▶ _PROVIDED RECORDS_
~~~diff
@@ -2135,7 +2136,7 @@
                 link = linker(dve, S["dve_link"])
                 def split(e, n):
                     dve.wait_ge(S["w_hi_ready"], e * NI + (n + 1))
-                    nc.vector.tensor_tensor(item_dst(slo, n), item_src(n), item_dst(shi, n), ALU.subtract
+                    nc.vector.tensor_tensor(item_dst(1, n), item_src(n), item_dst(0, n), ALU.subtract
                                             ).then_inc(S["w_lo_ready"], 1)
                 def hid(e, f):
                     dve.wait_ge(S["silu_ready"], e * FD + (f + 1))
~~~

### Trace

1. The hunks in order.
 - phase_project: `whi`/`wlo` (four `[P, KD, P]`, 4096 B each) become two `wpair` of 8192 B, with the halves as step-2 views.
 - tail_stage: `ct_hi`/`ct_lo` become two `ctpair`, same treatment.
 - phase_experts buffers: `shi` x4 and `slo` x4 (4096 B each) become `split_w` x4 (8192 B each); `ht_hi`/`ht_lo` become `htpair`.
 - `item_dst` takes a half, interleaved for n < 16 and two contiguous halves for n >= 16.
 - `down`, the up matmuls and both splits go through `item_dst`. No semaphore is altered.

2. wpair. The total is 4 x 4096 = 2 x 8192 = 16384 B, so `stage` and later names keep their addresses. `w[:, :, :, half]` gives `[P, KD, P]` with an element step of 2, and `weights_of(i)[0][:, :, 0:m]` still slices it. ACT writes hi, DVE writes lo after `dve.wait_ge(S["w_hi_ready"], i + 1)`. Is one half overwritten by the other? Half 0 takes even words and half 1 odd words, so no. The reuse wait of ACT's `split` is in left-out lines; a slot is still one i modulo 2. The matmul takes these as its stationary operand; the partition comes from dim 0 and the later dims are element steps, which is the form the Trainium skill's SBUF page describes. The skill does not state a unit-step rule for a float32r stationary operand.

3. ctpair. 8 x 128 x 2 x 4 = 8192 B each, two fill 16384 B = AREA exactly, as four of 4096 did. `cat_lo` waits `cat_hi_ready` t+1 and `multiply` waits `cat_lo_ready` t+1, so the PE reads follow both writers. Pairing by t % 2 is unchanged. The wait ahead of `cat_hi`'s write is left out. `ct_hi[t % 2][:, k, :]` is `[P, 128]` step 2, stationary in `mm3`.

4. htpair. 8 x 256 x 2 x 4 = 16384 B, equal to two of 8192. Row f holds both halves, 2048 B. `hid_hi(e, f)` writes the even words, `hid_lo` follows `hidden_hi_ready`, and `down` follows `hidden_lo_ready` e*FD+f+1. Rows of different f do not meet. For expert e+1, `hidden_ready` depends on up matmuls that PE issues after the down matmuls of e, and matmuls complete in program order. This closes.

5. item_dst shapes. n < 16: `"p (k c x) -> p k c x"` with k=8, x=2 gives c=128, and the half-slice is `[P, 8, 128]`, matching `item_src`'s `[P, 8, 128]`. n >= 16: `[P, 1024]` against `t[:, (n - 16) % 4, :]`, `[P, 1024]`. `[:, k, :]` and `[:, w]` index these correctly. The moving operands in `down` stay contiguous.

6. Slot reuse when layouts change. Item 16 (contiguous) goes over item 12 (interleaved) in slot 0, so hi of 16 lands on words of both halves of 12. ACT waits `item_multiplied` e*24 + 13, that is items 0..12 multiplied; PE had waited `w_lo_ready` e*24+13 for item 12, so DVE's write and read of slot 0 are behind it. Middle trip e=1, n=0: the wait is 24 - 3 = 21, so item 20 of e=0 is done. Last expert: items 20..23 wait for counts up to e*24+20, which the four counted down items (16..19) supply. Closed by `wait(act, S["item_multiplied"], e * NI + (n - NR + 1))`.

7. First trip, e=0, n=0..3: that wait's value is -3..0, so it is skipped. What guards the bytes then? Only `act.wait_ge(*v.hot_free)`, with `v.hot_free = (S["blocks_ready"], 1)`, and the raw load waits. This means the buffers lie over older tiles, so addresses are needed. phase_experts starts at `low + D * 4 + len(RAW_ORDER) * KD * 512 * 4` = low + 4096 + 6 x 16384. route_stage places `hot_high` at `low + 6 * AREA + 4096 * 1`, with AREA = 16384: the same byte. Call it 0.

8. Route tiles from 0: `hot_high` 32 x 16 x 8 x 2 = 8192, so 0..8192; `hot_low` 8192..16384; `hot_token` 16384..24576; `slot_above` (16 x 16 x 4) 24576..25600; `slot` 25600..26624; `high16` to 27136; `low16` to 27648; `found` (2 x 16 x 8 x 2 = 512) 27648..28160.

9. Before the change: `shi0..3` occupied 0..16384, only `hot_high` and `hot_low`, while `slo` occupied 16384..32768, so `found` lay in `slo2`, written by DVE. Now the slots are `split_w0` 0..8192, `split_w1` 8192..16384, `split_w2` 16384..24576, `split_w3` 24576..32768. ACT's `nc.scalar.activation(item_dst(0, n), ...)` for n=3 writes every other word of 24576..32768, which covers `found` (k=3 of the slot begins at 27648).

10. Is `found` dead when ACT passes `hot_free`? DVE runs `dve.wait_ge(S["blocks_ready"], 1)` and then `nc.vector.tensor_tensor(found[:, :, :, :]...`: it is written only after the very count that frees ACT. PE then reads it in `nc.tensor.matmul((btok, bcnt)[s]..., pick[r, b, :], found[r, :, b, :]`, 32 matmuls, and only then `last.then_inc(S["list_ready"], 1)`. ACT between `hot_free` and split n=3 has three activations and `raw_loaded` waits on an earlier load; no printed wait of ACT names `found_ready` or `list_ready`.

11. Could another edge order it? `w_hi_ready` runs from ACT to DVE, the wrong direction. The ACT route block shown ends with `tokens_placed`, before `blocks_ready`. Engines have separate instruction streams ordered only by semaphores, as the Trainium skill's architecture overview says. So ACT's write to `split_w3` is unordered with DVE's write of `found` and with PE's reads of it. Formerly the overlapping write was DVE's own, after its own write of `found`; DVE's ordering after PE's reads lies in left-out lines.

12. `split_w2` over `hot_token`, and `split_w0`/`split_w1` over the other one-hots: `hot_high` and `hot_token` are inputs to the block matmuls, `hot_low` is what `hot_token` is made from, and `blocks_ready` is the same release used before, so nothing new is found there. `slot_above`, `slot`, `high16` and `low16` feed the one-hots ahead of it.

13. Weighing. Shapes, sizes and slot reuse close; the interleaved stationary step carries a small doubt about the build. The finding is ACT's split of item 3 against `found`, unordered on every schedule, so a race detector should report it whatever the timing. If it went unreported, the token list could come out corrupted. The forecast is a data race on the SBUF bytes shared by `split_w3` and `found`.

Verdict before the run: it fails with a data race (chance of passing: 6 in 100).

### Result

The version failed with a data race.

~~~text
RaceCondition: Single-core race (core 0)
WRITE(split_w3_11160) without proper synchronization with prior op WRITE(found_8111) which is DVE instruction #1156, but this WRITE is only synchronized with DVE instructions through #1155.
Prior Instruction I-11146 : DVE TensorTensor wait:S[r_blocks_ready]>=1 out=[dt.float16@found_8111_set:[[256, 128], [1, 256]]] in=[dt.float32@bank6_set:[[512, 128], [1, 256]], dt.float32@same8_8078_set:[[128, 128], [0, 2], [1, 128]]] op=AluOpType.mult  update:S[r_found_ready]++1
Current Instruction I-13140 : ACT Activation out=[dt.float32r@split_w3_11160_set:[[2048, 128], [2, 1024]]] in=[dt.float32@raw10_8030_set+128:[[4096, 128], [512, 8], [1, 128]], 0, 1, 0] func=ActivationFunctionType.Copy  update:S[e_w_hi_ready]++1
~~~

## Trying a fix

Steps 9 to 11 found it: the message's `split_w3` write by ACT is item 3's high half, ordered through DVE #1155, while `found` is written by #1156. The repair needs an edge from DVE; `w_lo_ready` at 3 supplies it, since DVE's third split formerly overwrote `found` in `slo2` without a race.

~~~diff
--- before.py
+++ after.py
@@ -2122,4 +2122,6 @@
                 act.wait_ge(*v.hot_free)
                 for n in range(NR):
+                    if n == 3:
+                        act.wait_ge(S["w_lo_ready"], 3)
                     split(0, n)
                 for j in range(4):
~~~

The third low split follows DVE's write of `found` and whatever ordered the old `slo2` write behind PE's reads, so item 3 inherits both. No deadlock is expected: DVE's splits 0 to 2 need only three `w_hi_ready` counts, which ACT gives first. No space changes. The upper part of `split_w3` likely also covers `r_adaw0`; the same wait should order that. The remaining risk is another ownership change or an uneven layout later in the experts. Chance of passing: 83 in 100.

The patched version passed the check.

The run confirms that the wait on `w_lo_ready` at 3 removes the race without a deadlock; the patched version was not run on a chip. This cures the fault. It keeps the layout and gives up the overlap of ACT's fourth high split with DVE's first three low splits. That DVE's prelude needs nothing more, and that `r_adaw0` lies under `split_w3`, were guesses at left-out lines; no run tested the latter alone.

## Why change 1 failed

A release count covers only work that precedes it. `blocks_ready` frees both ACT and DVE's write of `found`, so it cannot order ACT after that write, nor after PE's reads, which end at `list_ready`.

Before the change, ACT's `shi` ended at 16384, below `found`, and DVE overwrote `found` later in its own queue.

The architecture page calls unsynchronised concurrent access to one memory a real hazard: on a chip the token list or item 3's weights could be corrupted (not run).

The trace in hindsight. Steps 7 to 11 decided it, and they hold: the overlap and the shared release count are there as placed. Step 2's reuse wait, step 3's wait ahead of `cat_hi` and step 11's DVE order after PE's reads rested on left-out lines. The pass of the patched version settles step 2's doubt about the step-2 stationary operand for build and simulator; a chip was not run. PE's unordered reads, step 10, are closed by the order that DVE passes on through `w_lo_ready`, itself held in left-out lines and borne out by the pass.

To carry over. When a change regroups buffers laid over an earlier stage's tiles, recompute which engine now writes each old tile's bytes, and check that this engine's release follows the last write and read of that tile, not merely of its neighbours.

▶ _YOUR TASK_
Out of the entries above, write out only the lines between the line holding "WRITE(split_w3_11160) without proper" and the line holding "Current Instruction I-13140", inclusive, each exactly as given.

▶ _TASK OUTPUT_
WRITE(split_w3_11160) without proper synchronization with prior op WRITE(found_8111) which is DVE instruction #1156, but this WRITE is only synchronized with DVE instructions through #1155.
Prior Instruction I-11146 : DVE TensorTensor wait:S[r_blocks_ready]>=1 out=[dt.float16@found_8111_set:[[256, 128], [1, 256]]] in=[dt.float32@bank6_set:[[512, 128], [1, 256]], dt.float32@same8_8078_set:[[128, 128], [0, 2], [1, 128]]] op=AluOpType.mult  update:S[r_found_ready]++1
Current Instruction I-13140 : ACT Activation out=[dt.float32r@split_w3_11160_set:[[2048, 128], [2, 1024]]] in=[dt.float32@raw10_8030_set+128:[[4096, 128], [512, 8], [1, 128]], 0, 1, 0] func=ActivationFunctionType.Copy  update:S[e_w_hi_ready]++1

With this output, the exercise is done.